Start of Exercise data

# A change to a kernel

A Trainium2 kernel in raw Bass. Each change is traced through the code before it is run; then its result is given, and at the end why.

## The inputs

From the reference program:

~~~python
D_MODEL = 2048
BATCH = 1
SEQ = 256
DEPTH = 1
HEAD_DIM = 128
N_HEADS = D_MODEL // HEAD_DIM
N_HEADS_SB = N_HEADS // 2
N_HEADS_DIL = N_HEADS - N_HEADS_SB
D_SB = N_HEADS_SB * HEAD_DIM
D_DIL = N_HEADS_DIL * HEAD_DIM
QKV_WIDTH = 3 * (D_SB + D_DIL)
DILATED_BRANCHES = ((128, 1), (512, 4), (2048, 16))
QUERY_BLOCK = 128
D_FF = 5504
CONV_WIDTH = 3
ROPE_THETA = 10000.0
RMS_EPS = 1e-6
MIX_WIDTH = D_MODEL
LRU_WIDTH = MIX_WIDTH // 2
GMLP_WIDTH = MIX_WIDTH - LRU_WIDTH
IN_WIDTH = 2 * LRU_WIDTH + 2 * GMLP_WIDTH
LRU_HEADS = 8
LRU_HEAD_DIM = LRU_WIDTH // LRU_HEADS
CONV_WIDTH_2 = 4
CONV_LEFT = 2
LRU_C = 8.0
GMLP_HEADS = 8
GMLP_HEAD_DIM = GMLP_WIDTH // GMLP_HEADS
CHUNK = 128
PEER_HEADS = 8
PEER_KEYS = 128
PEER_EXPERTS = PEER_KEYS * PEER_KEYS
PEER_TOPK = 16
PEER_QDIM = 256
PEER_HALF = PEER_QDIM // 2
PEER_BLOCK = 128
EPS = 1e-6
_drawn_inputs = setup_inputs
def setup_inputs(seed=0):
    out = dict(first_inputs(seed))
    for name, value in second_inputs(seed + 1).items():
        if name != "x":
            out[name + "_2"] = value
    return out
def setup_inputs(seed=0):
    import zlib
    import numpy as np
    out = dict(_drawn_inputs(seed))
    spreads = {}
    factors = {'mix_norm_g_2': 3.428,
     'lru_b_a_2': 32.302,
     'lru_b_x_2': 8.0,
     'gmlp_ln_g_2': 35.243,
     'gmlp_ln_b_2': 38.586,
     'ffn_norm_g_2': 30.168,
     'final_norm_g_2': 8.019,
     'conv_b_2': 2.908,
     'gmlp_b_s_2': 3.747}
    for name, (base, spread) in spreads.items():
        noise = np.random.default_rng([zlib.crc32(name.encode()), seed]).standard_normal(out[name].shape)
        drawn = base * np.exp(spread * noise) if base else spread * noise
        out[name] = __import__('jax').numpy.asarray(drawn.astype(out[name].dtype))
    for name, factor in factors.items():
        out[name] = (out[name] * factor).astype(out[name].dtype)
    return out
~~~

End of Exercise data

Work item >> All of the material should appear again, reproduced word for word.

Finished task >>
# A change to a kernel

A Trainium2 kernel in raw Bass. Each change is traced through the code before it is run; then its result is given, and at the end why.

## The inputs

From the reference program:

~~~python
D_MODEL = 2048
BATCH = 1
SEQ = 256
DEPTH = 1
HEAD_DIM = 128
N_HEADS = D_MODEL // HEAD_DIM
N_HEADS_SB = N_HEADS // 2
N_HEADS_DIL = N_HEADS - N_HEADS_SB
D_SB = N_HEADS_SB * HEAD_DIM
D_DIL = N_HEADS_DIL * HEAD_DIM
QKV_WIDTH = 3 * (D_SB + D_DIL)
DILATED_BRANCHES = ((128, 1), (512, 4), (2048, 16))
QUERY_BLOCK = 128
D_FF = 5504
CONV_WIDTH = 3
ROPE_THETA = 10000.0
RMS_EPS = 1e-6
MIX_WIDTH = D_MODEL
LRU_WIDTH = MIX_WIDTH // 2
GMLP_WIDTH = MIX_WIDTH - LRU_WIDTH
IN_WIDTH = 2 * LRU_WIDTH + 2 * GMLP_WIDTH
LRU_HEADS = 8
LRU_HEAD_DIM = LRU_WIDTH // LRU_HEADS
CONV_WIDTH_2 = 4
CONV_LEFT = 2
LRU_C = 8.0
GMLP_HEADS = 8
GMLP_HEAD_DIM = GMLP_WIDTH // GMLP_HEADS
CHUNK = 128
PEER_HEADS = 8
PEER_KEYS = 128
PEER_EXPERTS = PEER_KEYS * PEER_KEYS
PEER_TOPK = 16
PEER_QDIM = 256
PEER_HALF = PEER_QDIM // 2
PEER_BLOCK = 128
EPS = 1e-6
_drawn_inputs = setup_inputs
def setup_inputs(seed=0):
    out = dict(first_inputs(seed))
    for name, value in second_inputs(seed + 1).items():
        if name != "x":
            out[name + "_2"] = value
    return out
def setup_inputs(seed=0):
    import zlib
    import numpy as np
    out = dict(_drawn_inputs(seed))
    spreads = {}
    factors = {'mix_norm_g_2': 3.428,
     'lru_b_a_2': 32.302,
     'lru_b_x_2': 8.0,
     'gmlp_ln_g_2': 35.243,
     'gmlp_ln_b_2': 38.586,
     'ffn_norm_g_2': 30.168,
     'final_norm_g_2': 8.019,
     'conv_b_2': 2.908,
     'gmlp_b_s_2': 3.747}
    for name, (base, spread) in spreads.items():
        noise = np.random.default_rng([zlib.crc32(name.encode()), seed]).standard_normal(out[name].shape)
        drawn = base * np.exp(spread * noise) if base else spread * noise
        out[name] = __import__('jax').numpy.asarray(drawn.astype(out[name].dtype))
    for name, factor in factors.items():
        out[name] = (out[name] * factor).astype(out[name].dtype)
    return out
~~~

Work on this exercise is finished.